* Data listing *
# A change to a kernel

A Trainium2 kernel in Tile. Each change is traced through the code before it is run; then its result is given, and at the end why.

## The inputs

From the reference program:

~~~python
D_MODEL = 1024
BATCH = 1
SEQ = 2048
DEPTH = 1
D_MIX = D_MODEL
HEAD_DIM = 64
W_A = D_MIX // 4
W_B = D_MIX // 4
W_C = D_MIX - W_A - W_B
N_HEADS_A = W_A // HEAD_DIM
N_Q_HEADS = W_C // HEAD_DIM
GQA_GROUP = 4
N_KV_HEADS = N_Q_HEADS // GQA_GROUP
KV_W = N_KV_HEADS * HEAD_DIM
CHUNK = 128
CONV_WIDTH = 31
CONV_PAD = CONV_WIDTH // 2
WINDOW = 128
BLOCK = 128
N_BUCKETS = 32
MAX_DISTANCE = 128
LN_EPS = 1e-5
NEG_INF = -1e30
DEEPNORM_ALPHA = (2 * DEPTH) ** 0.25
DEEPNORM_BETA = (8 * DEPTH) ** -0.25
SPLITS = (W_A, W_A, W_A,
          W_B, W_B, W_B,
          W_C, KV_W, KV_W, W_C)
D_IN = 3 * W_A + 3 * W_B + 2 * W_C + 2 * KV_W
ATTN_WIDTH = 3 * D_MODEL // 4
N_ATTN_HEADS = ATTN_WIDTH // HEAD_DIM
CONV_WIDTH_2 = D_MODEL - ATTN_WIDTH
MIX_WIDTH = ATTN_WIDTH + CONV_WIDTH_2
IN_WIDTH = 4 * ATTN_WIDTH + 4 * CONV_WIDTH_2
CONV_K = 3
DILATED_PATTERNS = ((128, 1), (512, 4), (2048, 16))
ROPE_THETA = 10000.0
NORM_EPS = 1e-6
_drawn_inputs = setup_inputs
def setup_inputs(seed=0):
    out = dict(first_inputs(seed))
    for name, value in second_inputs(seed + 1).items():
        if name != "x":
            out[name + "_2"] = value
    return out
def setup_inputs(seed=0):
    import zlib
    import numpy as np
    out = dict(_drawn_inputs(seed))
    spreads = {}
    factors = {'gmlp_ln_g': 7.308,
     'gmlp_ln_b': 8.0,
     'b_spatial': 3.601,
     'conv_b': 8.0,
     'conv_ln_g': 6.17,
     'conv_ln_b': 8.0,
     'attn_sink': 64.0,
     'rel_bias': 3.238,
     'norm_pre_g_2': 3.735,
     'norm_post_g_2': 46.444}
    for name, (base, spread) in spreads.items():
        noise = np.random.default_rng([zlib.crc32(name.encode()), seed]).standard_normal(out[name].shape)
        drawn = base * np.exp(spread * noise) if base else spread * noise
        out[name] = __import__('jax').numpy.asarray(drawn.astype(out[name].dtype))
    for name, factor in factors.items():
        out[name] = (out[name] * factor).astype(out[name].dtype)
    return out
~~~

* * *

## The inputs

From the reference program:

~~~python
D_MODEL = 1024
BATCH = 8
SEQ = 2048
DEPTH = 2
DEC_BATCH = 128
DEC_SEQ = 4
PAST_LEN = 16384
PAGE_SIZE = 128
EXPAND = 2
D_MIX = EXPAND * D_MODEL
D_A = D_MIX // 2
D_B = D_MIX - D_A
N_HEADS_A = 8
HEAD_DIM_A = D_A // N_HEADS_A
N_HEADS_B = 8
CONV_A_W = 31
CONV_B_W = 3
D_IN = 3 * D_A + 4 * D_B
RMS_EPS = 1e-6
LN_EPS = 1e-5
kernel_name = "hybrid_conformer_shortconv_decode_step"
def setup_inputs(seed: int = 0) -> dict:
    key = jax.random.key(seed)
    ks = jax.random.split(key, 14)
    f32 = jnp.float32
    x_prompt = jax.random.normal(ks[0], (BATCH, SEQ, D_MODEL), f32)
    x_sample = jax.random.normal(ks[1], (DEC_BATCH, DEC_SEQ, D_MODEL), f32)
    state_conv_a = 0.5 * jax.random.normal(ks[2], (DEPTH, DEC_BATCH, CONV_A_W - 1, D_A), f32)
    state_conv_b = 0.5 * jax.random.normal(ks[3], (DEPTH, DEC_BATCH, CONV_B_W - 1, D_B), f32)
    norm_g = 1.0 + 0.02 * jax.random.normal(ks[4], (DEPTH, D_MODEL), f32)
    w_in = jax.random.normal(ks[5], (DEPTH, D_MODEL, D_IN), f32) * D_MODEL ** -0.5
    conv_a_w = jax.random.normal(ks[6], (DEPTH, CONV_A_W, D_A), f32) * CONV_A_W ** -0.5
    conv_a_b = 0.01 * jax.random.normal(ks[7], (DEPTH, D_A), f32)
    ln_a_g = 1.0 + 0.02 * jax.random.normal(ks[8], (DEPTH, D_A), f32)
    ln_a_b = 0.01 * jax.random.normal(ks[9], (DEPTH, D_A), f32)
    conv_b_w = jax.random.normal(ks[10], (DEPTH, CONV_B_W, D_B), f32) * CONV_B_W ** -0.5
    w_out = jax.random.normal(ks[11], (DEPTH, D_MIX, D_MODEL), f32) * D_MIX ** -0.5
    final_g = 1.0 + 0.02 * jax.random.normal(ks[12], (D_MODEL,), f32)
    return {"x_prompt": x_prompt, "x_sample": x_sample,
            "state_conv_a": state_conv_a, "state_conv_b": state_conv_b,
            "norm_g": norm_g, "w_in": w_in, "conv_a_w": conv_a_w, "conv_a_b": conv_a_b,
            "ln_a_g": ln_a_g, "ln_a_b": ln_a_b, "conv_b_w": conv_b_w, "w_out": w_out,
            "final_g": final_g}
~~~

* Your objective *
Reproduce the lines of the entries above from the one with "ATTN_WIDTH = 3 * D_MODEL // 4" to the one with "NORM_EPS = 1e-6", both included, exactly and without any other line.

* Expected answer *
ATTN_WIDTH = 3 * D_MODEL // 4
N_ATTN_HEADS = ATTN_WIDTH // HEAD_DIM
CONV_WIDTH_2 = D_MODEL - ATTN_WIDTH
MIX_WIDTH = ATTN_WIDTH + CONV_WIDTH_2
IN_WIDTH = 4 * ATTN_WIDTH + 4 * CONV_WIDTH_2
CONV_K = 3
DILATED_PATTERNS = ((128, 1), (512, 4), (2048, 16))
ROPE_THETA = 10000.0
NORM_EPS = 1e-6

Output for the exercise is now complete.